• **Work instructions**: Below are records; work out how many of their lines hold the string "numpy" and give that number alone.

====

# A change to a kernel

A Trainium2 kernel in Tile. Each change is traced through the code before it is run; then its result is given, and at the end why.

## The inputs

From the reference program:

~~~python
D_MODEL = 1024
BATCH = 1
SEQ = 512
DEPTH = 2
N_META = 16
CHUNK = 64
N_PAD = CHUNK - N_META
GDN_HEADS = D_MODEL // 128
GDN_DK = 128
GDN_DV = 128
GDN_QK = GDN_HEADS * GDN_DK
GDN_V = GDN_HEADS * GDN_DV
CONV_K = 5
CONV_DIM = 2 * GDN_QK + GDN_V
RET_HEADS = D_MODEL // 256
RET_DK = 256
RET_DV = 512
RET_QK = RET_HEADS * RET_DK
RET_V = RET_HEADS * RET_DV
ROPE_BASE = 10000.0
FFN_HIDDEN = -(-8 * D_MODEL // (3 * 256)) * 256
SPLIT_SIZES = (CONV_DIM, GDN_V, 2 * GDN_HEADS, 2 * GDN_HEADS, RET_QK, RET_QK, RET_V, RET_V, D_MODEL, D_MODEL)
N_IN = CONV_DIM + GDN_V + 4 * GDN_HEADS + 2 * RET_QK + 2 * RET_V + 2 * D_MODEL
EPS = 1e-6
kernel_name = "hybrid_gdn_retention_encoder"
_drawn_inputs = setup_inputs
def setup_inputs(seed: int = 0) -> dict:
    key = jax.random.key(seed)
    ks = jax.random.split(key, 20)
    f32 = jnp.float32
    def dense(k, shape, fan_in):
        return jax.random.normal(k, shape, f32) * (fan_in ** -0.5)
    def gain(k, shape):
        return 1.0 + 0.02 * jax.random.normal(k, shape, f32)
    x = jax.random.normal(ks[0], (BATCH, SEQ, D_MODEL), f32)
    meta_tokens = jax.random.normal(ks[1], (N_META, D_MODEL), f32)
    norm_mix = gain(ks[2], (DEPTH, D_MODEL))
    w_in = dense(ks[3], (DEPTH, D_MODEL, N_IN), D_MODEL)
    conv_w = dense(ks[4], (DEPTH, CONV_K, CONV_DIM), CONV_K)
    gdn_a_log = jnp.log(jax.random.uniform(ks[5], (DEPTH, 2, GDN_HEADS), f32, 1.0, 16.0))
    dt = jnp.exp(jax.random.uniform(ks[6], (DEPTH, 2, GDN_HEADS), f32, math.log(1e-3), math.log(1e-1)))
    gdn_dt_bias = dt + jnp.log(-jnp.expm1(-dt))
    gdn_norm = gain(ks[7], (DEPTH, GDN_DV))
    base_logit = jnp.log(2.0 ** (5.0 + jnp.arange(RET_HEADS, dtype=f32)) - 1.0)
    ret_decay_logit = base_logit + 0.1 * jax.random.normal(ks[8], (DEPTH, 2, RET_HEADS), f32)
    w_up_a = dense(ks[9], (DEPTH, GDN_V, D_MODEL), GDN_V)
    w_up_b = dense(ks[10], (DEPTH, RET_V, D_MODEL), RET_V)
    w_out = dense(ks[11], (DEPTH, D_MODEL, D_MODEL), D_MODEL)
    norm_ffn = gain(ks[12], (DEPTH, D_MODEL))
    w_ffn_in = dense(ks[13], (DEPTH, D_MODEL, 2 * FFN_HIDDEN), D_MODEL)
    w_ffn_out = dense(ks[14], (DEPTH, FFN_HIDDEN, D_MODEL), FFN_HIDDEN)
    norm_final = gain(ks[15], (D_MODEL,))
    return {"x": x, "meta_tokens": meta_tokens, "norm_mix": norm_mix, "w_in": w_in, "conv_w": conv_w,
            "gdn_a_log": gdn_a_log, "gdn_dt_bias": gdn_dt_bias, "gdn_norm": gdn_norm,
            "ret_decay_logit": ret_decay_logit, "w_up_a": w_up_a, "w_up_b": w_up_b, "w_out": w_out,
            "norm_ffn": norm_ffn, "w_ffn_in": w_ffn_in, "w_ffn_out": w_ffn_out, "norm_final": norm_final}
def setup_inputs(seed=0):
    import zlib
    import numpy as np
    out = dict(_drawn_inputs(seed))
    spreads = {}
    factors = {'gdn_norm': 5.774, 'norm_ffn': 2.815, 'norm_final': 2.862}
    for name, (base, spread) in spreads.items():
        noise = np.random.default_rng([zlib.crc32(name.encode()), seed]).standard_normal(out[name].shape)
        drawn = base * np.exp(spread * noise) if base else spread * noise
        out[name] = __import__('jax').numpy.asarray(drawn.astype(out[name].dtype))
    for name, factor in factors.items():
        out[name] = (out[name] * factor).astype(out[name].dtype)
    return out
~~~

====

• **Solution to the exercise**: 2